_The problem_.
Only one stretch of the data below is needed. Output the lines from the one with "More of the" up to and including the one with "- The pieces", exactly as they stand.
# # # #
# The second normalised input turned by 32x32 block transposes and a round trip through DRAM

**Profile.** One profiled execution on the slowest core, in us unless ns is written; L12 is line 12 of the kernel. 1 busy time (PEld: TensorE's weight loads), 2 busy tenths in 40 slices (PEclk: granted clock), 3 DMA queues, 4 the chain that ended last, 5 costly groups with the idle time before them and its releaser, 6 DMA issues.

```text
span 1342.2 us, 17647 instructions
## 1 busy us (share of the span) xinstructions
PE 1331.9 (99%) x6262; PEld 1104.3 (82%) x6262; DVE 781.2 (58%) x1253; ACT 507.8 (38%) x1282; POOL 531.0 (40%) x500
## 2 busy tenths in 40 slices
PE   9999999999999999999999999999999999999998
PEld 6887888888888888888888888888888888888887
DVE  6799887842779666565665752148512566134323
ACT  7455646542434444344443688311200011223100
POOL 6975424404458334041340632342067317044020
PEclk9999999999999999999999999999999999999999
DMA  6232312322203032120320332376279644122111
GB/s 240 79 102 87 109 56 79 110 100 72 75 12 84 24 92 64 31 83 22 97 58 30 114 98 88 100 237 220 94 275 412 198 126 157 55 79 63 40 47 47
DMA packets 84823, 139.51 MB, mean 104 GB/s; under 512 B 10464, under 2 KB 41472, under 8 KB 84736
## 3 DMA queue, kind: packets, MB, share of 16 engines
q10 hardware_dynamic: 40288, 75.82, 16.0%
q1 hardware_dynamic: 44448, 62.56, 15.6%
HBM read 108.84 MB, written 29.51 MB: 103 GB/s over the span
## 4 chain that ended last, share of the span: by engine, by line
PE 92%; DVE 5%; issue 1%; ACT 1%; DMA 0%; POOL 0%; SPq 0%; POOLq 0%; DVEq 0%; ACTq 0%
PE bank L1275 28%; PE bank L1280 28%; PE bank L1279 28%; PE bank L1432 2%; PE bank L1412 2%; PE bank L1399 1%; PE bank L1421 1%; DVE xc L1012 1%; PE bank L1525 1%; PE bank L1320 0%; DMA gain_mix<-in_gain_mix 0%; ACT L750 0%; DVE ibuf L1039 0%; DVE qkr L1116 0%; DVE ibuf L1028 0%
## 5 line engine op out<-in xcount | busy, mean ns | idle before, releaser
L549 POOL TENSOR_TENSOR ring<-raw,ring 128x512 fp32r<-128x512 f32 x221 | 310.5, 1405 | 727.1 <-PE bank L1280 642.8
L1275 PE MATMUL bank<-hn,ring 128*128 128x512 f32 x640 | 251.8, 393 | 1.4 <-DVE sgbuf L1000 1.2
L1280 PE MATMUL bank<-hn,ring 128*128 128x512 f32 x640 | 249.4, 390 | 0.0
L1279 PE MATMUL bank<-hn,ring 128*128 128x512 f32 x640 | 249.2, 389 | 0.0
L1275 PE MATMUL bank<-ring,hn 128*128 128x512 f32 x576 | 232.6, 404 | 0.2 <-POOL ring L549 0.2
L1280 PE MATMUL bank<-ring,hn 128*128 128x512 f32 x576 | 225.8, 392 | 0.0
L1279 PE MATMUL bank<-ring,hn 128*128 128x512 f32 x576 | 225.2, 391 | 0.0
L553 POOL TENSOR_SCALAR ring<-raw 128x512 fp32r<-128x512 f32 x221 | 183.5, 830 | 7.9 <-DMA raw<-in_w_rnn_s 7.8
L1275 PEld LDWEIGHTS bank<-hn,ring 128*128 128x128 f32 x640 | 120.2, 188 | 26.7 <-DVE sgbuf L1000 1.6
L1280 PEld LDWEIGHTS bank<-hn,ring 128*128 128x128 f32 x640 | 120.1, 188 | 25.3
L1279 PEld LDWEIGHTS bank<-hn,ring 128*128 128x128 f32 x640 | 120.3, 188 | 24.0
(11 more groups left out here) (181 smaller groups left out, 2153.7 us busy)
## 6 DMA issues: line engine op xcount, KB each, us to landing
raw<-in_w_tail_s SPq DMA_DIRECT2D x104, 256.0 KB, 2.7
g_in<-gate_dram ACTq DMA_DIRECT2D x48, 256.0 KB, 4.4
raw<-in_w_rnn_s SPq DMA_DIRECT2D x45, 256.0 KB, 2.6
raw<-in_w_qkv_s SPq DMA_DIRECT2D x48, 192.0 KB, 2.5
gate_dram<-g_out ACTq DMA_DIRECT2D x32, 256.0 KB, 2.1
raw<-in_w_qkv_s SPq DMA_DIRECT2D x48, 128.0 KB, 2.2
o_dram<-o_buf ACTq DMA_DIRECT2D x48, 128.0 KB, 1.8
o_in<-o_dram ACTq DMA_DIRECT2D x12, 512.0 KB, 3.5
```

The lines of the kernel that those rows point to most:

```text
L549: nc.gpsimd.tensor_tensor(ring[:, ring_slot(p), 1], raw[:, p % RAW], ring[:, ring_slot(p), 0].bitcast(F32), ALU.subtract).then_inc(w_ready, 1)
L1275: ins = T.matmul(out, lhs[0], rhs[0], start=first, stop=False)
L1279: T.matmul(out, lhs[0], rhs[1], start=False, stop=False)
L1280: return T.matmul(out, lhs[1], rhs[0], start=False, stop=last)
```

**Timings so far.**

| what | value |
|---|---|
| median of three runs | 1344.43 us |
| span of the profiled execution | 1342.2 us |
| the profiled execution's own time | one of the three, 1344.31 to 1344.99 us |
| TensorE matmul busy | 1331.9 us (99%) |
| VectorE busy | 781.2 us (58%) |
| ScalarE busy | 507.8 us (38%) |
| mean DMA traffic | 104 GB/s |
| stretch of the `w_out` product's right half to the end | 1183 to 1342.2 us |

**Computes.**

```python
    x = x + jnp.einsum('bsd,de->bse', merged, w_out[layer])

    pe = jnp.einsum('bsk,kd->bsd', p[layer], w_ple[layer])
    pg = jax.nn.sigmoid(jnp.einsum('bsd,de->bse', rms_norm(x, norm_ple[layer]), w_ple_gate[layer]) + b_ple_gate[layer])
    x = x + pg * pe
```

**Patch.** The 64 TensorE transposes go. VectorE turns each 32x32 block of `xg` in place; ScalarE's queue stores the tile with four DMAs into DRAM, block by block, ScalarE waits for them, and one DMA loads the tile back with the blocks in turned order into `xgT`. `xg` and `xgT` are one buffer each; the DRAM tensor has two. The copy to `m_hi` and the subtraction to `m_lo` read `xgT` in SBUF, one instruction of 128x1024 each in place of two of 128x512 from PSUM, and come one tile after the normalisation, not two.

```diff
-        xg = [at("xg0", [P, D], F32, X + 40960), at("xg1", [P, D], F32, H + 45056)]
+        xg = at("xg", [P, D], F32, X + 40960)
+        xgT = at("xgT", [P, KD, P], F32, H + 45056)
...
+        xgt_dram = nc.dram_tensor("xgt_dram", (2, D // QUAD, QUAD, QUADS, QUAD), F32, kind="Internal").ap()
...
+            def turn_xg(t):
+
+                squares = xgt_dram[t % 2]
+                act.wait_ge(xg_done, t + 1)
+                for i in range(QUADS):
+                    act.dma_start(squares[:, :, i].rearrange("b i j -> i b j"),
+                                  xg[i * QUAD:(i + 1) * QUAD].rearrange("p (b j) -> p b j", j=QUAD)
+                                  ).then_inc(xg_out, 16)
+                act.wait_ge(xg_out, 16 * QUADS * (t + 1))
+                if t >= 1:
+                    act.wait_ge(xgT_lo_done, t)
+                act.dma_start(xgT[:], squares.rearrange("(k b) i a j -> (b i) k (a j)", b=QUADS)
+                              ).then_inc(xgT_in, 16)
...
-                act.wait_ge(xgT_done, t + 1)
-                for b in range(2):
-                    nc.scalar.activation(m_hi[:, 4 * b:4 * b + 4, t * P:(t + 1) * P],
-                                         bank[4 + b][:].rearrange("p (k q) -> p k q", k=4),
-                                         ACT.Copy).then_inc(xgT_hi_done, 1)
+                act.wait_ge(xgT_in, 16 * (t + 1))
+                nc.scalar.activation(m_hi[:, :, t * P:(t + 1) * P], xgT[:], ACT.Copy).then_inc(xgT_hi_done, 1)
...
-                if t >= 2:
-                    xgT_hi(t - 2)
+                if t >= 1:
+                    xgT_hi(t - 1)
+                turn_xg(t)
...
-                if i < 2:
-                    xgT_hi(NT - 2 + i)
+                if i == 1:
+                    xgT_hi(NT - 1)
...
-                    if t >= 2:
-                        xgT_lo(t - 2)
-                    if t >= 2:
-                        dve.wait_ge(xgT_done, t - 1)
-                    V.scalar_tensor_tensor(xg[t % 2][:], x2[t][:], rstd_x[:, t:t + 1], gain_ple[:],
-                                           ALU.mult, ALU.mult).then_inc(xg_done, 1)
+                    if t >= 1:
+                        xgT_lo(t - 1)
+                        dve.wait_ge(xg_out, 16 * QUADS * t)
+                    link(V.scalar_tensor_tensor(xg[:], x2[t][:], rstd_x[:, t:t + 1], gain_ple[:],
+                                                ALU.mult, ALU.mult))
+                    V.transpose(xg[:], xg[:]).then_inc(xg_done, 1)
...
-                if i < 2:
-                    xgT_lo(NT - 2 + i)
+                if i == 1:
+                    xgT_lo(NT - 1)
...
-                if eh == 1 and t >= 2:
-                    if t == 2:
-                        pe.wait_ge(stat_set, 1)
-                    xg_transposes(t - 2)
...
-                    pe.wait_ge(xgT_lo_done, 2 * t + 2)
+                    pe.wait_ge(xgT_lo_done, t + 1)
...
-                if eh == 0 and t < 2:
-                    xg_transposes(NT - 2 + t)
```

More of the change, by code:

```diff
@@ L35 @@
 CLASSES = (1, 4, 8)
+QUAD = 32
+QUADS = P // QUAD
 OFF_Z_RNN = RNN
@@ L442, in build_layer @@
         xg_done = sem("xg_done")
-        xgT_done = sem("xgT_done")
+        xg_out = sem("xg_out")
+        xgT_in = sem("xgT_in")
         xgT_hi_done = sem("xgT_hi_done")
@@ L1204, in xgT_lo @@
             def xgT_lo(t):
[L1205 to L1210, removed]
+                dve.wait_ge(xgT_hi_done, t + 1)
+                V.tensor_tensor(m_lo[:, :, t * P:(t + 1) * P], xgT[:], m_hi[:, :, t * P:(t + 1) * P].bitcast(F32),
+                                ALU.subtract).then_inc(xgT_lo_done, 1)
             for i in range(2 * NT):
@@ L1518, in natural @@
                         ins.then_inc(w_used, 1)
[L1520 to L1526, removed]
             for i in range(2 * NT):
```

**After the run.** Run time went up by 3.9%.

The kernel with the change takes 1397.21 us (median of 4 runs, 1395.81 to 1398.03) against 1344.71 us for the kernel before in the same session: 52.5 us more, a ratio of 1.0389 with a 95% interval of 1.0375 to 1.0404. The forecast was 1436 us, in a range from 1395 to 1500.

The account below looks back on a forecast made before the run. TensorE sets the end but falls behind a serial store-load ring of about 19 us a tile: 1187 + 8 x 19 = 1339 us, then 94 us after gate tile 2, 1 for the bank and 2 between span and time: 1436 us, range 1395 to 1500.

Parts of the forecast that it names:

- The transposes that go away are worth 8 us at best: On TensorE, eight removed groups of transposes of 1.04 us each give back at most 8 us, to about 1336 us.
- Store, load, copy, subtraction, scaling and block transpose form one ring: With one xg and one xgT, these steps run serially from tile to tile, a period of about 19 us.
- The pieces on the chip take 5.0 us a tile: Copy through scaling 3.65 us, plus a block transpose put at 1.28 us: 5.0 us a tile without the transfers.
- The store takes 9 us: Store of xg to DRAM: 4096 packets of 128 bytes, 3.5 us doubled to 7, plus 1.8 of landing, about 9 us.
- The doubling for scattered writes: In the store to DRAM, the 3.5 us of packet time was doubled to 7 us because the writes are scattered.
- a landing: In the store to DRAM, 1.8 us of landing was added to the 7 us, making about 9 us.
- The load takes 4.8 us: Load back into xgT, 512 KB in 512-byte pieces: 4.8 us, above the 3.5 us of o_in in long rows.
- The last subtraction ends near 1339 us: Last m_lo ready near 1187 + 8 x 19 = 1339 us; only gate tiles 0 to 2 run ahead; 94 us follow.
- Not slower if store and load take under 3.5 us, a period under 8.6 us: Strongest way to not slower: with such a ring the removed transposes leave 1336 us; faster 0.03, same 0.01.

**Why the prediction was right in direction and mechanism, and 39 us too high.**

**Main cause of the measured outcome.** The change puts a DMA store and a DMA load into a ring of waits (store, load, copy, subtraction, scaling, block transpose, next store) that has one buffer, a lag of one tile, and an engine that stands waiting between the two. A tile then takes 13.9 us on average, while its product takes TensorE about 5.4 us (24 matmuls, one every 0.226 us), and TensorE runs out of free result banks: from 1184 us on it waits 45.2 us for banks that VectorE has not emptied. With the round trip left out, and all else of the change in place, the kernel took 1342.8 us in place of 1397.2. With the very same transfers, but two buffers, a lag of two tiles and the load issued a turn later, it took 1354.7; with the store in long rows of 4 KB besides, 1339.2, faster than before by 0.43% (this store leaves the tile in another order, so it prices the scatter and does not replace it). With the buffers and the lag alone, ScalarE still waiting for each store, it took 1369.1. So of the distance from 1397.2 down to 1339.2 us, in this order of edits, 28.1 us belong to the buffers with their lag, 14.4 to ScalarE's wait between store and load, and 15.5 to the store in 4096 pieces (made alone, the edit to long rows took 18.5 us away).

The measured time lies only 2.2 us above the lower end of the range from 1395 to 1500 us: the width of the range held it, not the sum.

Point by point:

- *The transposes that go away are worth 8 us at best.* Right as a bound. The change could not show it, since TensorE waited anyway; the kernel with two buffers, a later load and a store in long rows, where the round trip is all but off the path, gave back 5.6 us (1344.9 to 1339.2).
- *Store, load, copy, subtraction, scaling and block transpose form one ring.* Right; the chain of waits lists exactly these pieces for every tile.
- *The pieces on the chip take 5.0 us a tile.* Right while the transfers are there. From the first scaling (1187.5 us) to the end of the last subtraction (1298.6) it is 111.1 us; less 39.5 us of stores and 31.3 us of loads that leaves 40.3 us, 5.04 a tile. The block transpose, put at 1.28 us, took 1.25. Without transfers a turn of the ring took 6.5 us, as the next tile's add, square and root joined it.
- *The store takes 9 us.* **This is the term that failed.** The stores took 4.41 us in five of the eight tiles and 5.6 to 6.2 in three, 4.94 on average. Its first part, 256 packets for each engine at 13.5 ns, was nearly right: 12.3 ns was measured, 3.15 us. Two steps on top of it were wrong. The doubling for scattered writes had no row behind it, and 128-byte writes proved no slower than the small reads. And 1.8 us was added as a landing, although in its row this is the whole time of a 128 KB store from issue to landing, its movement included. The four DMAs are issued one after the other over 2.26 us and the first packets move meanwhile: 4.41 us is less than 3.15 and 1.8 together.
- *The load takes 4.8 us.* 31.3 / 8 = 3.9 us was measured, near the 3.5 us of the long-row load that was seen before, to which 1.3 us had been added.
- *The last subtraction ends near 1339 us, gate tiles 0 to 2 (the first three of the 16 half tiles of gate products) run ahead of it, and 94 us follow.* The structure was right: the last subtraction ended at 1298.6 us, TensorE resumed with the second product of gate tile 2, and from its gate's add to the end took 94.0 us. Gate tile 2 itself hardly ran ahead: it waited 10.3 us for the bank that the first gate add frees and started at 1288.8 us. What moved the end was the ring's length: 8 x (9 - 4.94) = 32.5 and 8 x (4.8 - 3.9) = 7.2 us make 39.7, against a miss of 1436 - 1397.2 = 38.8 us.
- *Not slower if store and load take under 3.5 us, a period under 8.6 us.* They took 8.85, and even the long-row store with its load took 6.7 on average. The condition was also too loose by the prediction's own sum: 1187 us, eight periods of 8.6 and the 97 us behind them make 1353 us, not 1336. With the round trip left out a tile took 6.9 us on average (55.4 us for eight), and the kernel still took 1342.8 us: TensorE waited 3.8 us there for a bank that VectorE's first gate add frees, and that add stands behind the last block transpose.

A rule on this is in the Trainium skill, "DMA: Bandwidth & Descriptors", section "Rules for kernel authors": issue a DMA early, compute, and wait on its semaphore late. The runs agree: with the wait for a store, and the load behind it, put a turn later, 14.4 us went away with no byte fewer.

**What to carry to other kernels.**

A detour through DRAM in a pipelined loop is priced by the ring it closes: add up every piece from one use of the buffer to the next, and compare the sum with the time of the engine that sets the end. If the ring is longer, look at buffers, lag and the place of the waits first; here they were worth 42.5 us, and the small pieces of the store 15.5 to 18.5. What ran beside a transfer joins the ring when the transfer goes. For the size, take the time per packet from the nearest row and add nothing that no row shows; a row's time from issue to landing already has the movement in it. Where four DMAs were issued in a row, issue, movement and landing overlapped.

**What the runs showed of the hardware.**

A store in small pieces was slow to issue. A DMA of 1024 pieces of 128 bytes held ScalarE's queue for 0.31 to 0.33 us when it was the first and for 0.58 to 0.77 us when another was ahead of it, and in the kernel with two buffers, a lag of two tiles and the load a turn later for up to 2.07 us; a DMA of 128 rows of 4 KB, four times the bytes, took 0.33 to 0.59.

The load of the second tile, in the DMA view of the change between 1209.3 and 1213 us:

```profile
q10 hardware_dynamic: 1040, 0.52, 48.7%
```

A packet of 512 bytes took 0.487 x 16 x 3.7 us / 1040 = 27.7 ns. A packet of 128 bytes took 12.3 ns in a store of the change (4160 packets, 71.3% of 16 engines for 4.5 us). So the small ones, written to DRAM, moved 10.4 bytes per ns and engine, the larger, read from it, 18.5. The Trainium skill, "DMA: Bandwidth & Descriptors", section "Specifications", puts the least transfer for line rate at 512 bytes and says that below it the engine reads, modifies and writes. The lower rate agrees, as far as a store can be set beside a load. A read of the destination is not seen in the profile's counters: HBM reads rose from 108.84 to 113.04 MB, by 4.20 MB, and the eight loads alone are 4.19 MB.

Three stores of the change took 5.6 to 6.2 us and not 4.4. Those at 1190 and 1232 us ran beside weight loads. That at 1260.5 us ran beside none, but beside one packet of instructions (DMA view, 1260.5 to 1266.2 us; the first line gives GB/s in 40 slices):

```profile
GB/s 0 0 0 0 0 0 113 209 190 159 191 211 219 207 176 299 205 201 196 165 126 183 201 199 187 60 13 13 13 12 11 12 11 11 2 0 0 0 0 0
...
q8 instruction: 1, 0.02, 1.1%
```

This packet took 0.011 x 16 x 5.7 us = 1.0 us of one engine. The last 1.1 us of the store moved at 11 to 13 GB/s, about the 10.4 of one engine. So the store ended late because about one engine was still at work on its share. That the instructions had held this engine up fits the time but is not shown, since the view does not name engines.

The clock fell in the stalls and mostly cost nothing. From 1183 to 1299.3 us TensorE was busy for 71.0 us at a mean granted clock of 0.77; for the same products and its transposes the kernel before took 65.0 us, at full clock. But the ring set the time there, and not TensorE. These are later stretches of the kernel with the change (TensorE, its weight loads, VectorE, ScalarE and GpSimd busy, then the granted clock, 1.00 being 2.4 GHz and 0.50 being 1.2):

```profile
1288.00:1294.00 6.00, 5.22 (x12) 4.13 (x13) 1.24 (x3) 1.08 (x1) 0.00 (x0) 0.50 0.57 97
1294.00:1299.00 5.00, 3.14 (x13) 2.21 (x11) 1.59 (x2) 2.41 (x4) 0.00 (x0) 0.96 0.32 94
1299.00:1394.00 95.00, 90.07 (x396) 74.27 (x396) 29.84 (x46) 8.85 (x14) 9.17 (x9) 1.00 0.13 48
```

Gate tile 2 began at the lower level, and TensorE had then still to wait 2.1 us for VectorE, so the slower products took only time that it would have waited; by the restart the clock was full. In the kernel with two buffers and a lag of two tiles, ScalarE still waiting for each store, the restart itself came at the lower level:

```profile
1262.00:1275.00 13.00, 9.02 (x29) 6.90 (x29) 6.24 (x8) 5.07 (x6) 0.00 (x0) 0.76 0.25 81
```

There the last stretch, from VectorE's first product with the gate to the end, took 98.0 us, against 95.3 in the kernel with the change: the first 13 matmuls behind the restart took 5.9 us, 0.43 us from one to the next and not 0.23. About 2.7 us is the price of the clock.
# # # #
_Task solution_.
More of the change, by code:

```diff
@@ L35 @@
 CLASSES = (1, 4, 8)
+QUAD = 32
+QUADS = P // QUAD
 OFF_Z_RNN = RNN
@@ L442, in build_layer @@
         xg_done = sem("xg_done")
-        xgT_done = sem("xgT_done")
+        xg_out = sem("xg_out")
+        xgT_in = sem("xgT_in")
         xgT_hi_done = sem("xgT_hi_done")
@@ L1204, in xgT_lo @@
             def xgT_lo(t):
[L1205 to L1210, removed]
+                dve.wait_ge(xgT_hi_done, t + 1)
+                V.tensor_tensor(m_lo[:, :, t * P:(t + 1) * P], xgT[:], m_hi[:, :, t * P:(t + 1) * P].bitcast(F32),
+                                ALU.subtract).then_inc(xgT_lo_done, 1)
             for i in range(2 * NT):
@@ L1518, in natural @@
                         ins.then_inc(w_used, 1)
[L1520 to L1526, removed]
             for i in range(2 * NT):
```

**After the run.** Run time went up by 3.9%.

The kernel with the change takes 1397.21 us (median of 4 runs, 1395.81 to 1398.03) against 1344.71 us for the kernel before in the same session: 52.5 us more, a ratio of 1.0389 with a 95% interval of 1.0375 to 1.0404. The forecast was 1436 us, in a range from 1395 to 1500.

The account below looks back on a forecast made before the run. TensorE sets the end but falls behind a serial store-load ring of about 19 us a tile: 1187 + 8 x 19 = 1339 us, then 94 us after gate tile 2, 1 for the bank and 2 between span and time: 1436 us, range 1395 to 1500.

Parts of the forecast that it names:

- The transposes that go away are worth 8 us at best: On TensorE, eight removed groups of transposes of 1.04 us each give back at most 8 us, to about 1336 us.
- Store, load, copy, subtraction, scaling and block transpose form one ring: With one xg and one xgT, these steps run serially from tile to tile, a period of about 19 us.
- The pieces on the chip take 5.0 us a tile: Copy through scaling 3.65 us, plus a block transpose put at 1.28 us: 5.0 us a tile without the transfers.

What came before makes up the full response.